- **Records from a dataset**

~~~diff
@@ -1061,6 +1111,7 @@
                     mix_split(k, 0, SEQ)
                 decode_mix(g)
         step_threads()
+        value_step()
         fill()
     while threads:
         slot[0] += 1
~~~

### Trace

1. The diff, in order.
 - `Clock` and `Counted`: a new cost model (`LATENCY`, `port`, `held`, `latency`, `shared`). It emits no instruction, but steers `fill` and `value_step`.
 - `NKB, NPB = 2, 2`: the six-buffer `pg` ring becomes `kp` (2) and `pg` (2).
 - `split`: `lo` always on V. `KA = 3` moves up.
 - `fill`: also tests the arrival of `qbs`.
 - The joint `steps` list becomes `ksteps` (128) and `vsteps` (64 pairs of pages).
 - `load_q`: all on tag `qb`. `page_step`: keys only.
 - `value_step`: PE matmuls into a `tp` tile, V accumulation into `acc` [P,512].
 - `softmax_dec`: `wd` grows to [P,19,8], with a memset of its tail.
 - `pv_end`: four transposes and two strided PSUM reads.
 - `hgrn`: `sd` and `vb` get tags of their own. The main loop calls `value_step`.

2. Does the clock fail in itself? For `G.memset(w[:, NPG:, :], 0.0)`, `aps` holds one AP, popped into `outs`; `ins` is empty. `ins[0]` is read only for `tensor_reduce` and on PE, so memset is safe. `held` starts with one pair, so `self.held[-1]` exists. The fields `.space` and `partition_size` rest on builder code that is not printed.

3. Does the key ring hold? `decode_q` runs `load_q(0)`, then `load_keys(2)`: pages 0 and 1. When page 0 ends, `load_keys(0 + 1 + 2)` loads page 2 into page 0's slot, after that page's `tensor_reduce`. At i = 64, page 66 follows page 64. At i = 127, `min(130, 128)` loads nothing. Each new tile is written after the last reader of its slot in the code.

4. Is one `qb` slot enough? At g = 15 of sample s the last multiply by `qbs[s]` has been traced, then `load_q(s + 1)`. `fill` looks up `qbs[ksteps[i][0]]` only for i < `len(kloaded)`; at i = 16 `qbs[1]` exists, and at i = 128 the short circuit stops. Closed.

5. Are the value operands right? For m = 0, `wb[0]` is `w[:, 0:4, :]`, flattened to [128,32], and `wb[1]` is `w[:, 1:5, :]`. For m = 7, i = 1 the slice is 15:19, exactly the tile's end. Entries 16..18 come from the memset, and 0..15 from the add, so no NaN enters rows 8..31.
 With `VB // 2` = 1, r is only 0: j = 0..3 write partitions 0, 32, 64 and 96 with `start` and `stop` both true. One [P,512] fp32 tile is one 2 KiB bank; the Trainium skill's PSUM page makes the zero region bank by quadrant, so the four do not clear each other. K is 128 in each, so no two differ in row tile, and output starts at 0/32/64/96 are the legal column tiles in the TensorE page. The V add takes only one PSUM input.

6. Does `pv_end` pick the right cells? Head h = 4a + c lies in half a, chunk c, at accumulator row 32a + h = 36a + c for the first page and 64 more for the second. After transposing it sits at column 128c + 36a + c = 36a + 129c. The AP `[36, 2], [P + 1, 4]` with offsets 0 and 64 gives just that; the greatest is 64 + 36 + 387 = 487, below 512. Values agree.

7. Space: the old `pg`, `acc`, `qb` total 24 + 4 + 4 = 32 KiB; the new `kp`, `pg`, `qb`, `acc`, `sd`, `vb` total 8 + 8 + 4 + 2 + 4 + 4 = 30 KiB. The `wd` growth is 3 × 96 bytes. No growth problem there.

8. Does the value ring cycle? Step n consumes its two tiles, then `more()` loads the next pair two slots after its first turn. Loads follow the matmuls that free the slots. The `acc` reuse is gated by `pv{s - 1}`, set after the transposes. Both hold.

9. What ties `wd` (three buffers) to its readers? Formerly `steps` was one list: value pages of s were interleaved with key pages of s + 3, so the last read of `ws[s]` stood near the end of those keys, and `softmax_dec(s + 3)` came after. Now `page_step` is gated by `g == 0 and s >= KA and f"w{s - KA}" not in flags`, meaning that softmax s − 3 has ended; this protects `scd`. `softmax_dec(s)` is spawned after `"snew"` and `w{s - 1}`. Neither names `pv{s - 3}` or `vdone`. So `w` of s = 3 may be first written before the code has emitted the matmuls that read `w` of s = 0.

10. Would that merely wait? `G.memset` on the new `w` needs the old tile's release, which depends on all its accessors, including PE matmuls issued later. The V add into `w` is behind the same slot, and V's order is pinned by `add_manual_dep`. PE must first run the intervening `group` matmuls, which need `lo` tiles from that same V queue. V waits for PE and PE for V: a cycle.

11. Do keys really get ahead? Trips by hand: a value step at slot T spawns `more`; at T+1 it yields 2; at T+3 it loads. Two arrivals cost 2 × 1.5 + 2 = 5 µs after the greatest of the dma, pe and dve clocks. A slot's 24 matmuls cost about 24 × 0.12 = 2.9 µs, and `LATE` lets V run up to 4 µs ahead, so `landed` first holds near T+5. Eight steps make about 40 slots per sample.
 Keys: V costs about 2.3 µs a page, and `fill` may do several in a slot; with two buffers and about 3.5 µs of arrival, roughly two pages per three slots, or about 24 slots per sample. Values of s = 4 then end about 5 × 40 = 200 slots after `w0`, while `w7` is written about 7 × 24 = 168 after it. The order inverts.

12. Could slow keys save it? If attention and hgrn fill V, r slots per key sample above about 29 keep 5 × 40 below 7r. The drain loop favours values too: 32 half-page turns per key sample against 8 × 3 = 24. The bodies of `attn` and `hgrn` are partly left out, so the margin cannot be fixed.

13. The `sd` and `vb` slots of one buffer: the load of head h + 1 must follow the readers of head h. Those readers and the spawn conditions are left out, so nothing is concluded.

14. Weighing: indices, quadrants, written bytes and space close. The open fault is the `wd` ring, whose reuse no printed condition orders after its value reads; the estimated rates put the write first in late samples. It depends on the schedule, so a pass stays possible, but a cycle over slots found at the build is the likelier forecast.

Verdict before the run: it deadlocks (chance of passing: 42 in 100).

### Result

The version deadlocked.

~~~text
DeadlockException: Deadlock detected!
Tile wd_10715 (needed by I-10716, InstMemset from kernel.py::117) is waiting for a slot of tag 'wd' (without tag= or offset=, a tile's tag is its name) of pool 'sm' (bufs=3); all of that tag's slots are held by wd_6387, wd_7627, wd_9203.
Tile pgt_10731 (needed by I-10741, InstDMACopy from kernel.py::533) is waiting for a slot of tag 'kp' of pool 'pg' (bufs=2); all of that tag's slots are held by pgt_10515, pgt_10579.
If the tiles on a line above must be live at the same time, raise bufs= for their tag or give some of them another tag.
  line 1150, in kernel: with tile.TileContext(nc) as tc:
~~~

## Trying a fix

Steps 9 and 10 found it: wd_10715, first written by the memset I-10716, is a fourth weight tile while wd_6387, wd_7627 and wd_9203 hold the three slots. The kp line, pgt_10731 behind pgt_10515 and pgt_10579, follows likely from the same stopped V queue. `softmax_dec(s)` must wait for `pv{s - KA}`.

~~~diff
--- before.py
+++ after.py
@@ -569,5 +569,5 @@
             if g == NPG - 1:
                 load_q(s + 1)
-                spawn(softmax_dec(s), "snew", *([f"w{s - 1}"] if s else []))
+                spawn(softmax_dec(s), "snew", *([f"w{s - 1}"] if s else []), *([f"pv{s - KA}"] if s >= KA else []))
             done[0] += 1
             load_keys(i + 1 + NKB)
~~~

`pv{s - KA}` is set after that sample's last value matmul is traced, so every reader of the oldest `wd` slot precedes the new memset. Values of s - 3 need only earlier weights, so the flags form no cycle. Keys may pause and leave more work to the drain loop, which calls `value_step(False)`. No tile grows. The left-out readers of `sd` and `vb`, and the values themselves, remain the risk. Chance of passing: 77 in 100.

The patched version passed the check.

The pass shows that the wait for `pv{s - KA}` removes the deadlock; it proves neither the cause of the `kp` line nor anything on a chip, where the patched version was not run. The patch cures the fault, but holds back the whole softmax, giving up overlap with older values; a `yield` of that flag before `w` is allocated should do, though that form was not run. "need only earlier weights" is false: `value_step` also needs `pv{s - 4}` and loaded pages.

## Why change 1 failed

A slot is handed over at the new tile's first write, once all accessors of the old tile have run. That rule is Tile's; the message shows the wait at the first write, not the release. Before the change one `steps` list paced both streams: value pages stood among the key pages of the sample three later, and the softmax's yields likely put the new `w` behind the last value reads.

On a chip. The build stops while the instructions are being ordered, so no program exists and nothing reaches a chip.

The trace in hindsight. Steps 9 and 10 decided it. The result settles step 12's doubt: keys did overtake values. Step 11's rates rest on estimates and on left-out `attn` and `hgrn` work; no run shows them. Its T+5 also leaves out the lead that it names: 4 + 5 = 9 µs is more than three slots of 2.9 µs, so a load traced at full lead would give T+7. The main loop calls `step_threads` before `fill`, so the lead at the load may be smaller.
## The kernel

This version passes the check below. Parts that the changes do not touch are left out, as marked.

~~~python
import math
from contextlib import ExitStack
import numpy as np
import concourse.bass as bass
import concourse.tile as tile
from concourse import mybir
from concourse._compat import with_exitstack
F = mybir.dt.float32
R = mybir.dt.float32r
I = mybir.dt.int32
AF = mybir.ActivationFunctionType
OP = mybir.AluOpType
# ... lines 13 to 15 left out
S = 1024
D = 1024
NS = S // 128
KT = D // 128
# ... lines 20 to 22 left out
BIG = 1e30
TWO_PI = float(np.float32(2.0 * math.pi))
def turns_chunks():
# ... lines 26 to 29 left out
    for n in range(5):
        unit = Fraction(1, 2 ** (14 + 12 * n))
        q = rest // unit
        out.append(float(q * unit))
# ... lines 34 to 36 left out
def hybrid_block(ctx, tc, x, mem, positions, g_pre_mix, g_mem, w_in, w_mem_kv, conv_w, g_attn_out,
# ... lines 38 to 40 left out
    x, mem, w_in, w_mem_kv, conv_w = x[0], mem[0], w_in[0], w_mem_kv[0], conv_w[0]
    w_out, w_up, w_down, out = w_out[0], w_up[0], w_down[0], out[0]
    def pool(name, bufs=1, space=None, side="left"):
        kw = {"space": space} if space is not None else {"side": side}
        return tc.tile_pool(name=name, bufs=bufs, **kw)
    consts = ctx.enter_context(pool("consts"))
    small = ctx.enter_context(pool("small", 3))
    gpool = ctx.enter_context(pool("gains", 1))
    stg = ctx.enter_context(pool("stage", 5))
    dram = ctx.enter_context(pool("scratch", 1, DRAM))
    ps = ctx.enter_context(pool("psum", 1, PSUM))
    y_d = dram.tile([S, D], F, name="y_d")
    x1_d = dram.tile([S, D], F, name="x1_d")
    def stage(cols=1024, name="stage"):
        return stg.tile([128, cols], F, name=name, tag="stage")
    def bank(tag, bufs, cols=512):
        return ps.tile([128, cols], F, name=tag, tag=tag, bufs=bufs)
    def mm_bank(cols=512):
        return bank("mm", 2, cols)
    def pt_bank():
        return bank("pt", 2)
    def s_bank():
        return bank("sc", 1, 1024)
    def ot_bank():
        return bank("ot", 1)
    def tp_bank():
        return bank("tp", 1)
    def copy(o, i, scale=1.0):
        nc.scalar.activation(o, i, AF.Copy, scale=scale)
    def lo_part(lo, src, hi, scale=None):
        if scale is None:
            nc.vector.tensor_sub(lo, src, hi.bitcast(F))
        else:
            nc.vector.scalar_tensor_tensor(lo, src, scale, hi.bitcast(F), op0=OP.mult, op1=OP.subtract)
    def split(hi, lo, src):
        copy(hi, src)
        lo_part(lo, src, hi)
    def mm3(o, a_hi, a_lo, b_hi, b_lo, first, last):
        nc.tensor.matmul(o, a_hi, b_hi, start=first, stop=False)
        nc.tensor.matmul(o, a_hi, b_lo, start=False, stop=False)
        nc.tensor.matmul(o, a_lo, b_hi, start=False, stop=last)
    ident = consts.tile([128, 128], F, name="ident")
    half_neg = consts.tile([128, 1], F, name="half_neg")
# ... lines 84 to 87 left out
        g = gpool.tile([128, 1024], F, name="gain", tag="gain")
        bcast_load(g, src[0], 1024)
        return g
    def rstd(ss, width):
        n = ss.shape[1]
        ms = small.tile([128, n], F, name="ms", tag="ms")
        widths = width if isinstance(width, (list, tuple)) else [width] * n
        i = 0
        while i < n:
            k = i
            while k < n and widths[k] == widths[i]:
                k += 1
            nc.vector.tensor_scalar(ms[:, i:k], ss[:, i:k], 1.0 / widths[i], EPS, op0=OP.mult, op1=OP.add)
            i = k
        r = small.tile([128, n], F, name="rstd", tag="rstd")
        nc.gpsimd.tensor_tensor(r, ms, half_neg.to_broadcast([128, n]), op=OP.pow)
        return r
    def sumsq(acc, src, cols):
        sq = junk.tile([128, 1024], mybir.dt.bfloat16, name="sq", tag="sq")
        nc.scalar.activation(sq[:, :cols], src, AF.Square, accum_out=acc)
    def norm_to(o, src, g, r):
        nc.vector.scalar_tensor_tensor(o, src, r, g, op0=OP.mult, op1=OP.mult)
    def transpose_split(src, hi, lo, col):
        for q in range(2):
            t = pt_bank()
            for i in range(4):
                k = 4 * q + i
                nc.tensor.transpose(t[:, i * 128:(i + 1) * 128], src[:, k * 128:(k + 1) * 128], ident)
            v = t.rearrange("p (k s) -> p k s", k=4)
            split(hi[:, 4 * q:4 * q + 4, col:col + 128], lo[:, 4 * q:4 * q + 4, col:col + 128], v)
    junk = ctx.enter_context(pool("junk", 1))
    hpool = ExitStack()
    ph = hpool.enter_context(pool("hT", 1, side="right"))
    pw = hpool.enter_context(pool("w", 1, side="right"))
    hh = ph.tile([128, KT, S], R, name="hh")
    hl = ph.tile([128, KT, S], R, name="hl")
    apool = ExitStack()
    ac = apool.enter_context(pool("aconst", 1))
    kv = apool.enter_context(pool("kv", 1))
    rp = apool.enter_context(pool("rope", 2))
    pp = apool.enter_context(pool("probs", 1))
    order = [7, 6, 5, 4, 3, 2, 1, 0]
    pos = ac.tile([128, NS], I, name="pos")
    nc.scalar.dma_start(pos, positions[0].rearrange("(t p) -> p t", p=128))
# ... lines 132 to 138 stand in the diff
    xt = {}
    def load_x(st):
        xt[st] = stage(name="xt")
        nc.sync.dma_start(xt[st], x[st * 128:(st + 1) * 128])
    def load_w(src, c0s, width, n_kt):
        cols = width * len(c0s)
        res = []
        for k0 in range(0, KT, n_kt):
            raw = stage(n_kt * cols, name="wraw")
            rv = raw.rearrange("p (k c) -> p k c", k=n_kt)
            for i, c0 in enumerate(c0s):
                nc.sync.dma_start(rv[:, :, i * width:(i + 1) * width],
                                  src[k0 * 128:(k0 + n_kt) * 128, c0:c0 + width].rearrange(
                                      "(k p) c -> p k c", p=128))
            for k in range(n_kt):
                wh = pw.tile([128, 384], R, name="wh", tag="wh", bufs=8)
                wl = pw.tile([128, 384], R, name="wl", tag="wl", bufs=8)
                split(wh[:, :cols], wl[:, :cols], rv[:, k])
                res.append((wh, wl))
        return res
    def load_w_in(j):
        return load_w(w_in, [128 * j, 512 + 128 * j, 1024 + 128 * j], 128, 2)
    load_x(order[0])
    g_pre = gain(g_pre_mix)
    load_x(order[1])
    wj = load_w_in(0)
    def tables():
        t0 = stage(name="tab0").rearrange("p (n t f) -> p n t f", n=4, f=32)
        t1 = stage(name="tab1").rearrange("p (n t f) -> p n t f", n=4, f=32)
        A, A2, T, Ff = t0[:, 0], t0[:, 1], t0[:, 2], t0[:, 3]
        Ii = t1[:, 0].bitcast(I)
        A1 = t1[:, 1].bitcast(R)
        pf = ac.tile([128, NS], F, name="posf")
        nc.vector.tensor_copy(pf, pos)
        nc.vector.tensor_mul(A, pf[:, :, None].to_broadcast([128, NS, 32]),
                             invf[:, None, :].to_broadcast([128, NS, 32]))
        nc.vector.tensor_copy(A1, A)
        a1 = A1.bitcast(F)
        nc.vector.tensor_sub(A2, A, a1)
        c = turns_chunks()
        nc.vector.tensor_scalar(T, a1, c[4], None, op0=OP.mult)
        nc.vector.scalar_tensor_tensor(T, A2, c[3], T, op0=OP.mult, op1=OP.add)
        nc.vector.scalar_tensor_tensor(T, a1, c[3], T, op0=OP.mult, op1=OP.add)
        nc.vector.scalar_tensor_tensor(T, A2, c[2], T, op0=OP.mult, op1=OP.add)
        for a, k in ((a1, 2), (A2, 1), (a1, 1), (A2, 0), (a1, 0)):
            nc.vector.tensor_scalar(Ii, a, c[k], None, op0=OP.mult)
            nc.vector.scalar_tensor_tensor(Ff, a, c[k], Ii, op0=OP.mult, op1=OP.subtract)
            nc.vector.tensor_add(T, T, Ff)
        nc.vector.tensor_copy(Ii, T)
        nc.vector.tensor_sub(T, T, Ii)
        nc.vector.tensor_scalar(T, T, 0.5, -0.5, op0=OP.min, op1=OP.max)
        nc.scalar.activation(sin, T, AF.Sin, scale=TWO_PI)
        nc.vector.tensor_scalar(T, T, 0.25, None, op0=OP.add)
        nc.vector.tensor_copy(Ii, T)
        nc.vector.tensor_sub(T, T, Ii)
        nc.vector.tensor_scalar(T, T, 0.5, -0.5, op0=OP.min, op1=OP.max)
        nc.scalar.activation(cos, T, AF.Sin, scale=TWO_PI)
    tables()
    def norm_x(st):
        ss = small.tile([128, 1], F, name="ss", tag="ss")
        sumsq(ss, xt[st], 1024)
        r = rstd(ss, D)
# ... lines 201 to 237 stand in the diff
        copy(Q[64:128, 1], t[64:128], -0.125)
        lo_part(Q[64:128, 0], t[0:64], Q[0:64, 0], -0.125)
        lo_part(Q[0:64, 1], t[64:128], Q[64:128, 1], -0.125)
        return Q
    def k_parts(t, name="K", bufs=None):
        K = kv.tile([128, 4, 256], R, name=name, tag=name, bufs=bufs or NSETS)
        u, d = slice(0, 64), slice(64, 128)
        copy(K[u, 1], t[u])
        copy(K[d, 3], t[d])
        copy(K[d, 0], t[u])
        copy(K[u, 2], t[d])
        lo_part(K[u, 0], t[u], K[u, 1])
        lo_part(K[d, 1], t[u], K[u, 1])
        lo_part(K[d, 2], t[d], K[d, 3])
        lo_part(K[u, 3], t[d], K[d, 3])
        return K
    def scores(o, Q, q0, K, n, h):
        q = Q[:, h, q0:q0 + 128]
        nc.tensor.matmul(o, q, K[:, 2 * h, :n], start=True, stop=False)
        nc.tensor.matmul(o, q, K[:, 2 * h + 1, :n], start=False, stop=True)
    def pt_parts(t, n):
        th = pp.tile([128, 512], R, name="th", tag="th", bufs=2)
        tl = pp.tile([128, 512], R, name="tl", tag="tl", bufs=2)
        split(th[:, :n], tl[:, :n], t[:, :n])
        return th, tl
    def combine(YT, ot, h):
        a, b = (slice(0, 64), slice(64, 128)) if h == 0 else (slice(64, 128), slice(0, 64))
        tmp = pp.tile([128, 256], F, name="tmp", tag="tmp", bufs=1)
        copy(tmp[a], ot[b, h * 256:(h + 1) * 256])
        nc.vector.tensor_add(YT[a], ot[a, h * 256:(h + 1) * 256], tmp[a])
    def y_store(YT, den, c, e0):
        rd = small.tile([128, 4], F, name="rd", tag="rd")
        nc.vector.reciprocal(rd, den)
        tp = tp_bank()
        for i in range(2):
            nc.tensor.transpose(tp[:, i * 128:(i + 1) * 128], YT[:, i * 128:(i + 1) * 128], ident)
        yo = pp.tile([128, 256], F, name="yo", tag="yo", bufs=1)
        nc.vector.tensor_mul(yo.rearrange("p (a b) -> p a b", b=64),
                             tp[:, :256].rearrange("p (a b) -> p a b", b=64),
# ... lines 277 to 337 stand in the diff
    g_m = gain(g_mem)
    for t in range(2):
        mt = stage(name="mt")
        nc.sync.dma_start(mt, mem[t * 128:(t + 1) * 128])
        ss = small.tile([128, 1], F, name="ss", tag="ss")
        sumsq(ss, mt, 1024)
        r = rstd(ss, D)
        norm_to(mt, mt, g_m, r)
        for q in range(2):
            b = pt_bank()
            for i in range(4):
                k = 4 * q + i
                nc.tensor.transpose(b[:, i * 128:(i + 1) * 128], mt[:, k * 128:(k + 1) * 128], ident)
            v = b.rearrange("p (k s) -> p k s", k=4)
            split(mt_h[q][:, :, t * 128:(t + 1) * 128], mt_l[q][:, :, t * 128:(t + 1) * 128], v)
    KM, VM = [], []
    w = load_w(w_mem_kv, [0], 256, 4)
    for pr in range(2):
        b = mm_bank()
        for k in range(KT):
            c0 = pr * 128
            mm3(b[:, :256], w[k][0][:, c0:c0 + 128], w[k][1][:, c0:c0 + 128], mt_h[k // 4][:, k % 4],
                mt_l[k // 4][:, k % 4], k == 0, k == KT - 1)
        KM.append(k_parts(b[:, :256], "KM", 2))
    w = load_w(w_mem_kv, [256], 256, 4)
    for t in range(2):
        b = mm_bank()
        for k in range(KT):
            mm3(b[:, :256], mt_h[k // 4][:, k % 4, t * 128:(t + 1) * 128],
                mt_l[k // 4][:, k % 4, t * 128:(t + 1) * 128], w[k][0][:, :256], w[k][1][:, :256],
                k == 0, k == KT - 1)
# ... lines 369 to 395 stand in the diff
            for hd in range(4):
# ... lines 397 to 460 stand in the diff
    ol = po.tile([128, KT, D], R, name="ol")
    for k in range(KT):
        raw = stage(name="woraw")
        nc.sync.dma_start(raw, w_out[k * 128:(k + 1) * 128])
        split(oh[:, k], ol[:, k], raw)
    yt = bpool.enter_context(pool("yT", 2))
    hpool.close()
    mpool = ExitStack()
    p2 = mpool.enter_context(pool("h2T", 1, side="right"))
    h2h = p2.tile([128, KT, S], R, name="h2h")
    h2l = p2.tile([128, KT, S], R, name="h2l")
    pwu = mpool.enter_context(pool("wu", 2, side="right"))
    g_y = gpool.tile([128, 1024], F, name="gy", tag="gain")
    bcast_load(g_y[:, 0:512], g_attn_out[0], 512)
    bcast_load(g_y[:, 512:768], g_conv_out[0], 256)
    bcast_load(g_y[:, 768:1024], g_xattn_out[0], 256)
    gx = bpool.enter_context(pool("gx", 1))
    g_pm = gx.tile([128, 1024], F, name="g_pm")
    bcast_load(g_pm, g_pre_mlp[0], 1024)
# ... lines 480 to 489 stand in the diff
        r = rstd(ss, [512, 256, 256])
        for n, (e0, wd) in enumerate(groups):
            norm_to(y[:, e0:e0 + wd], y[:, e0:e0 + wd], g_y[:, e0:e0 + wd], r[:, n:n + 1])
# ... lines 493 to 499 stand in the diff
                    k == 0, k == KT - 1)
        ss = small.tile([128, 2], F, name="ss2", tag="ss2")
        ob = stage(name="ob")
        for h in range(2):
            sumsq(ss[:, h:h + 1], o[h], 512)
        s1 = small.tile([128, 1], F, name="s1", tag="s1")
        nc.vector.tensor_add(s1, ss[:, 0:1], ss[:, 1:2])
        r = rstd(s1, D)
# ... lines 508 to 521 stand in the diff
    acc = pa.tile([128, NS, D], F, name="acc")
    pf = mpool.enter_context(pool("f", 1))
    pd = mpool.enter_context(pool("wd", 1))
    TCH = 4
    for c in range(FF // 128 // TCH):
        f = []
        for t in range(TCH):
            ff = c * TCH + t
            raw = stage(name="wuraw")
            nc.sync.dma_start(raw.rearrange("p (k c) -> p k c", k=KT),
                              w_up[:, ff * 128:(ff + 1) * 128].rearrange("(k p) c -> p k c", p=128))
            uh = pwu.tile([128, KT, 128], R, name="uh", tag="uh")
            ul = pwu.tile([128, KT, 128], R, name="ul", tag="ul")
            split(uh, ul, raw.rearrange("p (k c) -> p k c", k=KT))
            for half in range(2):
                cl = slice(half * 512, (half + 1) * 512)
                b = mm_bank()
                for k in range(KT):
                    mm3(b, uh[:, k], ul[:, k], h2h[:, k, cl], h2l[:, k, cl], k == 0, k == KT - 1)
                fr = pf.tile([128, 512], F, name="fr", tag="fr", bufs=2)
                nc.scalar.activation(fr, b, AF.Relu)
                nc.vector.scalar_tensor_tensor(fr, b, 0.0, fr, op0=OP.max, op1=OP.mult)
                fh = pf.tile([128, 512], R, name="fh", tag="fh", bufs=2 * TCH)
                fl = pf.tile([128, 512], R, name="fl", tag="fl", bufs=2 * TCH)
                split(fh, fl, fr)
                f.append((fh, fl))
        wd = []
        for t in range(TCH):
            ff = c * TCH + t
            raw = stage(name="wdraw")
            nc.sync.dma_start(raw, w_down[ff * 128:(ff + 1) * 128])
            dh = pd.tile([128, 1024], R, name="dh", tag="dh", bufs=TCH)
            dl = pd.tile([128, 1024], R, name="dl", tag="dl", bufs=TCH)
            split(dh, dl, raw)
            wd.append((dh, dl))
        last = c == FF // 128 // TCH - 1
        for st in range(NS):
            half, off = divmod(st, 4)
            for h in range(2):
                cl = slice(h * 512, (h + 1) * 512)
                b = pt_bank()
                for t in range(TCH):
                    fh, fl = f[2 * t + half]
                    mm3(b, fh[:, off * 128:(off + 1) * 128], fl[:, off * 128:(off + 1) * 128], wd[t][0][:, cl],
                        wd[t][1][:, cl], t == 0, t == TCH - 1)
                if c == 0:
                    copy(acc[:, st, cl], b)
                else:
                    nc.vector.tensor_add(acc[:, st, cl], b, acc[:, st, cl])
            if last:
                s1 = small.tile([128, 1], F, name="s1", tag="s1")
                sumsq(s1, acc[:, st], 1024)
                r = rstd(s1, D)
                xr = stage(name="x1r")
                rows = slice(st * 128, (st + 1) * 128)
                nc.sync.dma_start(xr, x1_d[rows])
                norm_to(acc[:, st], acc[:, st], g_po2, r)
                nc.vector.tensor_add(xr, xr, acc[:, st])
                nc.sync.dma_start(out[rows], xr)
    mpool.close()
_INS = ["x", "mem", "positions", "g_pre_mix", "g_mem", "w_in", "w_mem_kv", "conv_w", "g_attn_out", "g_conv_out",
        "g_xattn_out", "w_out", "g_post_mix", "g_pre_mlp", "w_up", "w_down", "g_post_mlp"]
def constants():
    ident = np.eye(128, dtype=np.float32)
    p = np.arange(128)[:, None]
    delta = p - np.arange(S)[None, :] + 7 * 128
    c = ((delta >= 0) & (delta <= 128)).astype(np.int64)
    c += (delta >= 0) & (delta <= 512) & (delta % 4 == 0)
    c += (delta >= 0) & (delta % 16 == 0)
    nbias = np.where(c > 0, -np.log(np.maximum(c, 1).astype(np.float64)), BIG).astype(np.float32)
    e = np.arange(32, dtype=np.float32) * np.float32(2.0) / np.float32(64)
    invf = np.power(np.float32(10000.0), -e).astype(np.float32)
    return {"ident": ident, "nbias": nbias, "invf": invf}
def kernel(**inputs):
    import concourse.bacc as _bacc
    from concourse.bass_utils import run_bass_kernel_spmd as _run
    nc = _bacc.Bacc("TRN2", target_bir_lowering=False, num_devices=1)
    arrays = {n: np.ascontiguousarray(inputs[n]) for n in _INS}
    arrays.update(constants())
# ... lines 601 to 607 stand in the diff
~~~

- **Exercise requirements**
Copy range, inclusive: the line holding "12. Could slow" to the line holding "nothing is concluded.". Reproduce exactly those lines of the records above and no others.

- **The answer**
12. Could slow keys save it? If attention and hgrn fill V, r slots per key sample above about 29 keep 5 × 40 below 7r. The drain loop favours values too: 32 half-page turns per key sample against 8 × 3 = 24. The bodies of `attn` and `hgrn` are partly left out, so the margin cannot be fixed.

13. The `sd` and `vb` slots of one buffer: the load of head h + 1 must follow the readers of head h. Those readers and the spawn conditions are left out, so nothing is concluded.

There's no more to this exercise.